▶ [Requirement]: Copy out the lines of the records below, and only those lines, from the one with "self.cols[:, 3, :, h0" through the one with "for w, pairs", exactly as they appear.

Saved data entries
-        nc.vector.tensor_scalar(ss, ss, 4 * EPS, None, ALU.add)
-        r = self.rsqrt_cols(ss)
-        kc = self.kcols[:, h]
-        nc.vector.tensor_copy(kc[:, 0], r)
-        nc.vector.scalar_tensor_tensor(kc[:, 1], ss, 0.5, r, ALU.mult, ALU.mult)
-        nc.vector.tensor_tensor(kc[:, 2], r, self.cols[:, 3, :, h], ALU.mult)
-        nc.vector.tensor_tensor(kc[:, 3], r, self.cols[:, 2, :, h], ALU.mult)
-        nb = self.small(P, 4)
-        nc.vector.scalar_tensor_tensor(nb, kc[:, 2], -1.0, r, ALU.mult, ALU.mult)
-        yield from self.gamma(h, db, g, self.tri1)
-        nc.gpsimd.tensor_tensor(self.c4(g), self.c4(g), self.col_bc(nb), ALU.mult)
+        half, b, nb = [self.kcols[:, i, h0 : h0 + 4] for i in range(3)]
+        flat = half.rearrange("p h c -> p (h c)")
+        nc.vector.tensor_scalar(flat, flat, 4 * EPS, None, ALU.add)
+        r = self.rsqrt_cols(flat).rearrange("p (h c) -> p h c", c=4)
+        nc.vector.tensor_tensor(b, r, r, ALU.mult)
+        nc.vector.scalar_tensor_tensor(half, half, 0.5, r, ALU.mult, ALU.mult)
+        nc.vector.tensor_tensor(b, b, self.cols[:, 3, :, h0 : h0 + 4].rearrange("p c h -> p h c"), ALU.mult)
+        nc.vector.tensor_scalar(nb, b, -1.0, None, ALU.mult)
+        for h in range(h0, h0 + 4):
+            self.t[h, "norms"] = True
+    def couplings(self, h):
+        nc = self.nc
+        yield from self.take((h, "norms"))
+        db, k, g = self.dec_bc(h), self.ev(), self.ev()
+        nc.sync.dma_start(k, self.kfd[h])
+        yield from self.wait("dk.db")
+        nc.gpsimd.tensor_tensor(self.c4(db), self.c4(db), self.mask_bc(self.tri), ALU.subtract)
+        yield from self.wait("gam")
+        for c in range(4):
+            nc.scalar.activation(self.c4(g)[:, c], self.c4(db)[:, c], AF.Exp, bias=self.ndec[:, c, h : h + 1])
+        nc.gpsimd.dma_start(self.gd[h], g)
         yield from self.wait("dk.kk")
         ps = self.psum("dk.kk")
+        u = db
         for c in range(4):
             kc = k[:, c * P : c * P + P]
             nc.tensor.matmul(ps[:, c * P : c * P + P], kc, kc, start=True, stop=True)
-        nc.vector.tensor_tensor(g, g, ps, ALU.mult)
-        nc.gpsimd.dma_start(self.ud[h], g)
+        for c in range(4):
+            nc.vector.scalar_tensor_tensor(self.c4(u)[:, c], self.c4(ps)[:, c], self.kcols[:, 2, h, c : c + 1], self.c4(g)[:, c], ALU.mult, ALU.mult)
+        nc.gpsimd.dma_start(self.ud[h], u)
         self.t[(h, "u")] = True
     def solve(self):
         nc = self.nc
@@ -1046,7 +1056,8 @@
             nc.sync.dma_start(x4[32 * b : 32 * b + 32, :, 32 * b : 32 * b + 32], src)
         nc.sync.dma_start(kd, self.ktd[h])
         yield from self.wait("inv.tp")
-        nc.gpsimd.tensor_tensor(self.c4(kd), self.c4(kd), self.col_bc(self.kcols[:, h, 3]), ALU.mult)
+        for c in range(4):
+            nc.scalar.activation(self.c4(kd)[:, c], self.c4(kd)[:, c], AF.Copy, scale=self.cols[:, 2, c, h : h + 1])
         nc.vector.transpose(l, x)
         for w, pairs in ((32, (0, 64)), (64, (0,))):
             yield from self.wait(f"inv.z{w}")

▶ [Result for this task]:
+        nc.vector.tensor_tensor(b, b, self.cols[:, 3, :, h0 : h0 + 4].rearrange("p c h -> p h c"), ALU.mult)
+        nc.vector.tensor_scalar(nb, b, -1.0, None, ALU.mult)
+        for h in range(h0, h0 + 4):
+            self.t[h, "norms"] = True
+    def couplings(self, h):
+        nc = self.nc
+        yield from self.take((h, "norms"))
+        db, k, g = self.dec_bc(h), self.ev(), self.ev()
+        nc.sync.dma_start(k, self.kfd[h])
+        yield from self.wait("dk.db")
+        nc.gpsimd.tensor_tensor(self.c4(db), self.c4(db), self.mask_bc(self.tri), ALU.subtract)
+        yield from self.wait("gam")
+        for c in range(4):
+            nc.scalar.activation(self.c4(g)[:, c], self.c4(db)[:, c], AF.Exp, bias=self.ndec[:, c, h : h + 1])
+        nc.gpsimd.dma_start(self.gd[h], g)
         yield from self.wait("dk.kk")
         ps = self.psum("dk.kk")
+        u = db
         for c in range(4):
             kc = k[:, c * P : c * P + P]
             nc.tensor.matmul(ps[:, c * P : c * P + P], kc, kc, start=True, stop=True)
-        nc.vector.tensor_tensor(g, g, ps, ALU.mult)
-        nc.gpsimd.dma_start(self.ud[h], g)
+        for c in range(4):
+            nc.vector.scalar_tensor_tensor(self.c4(u)[:, c], self.c4(ps)[:, c], self.kcols[:, 2, h, c : c + 1], self.c4(g)[:, c], ALU.mult, ALU.mult)
+        nc.gpsimd.dma_start(self.ud[h], u)
         self.t[(h, "u")] = True
     def solve(self):
         nc = self.nc
@@ -1046,7 +1056,8 @@
             nc.sync.dma_start(x4[32 * b : 32 * b + 32, :, 32 * b : 32 * b + 32], src)
         nc.sync.dma_start(kd, self.ktd[h])
         yield from self.wait("inv.tp")
-        nc.gpsimd.tensor_tensor(self.c4(kd), self.c4(kd), self.col_bc(self.kcols[:, h, 3]), ALU.mult)
+        for c in range(4):
+            nc.scalar.activation(self.c4(kd)[:, c], self.c4(kd)[:, c], AF.Copy, scale=self.cols[:, 2, c, h : h + 1])
         nc.vector.transpose(l, x)
         for w, pairs in ((32, (0, 64)), (64, (0,))):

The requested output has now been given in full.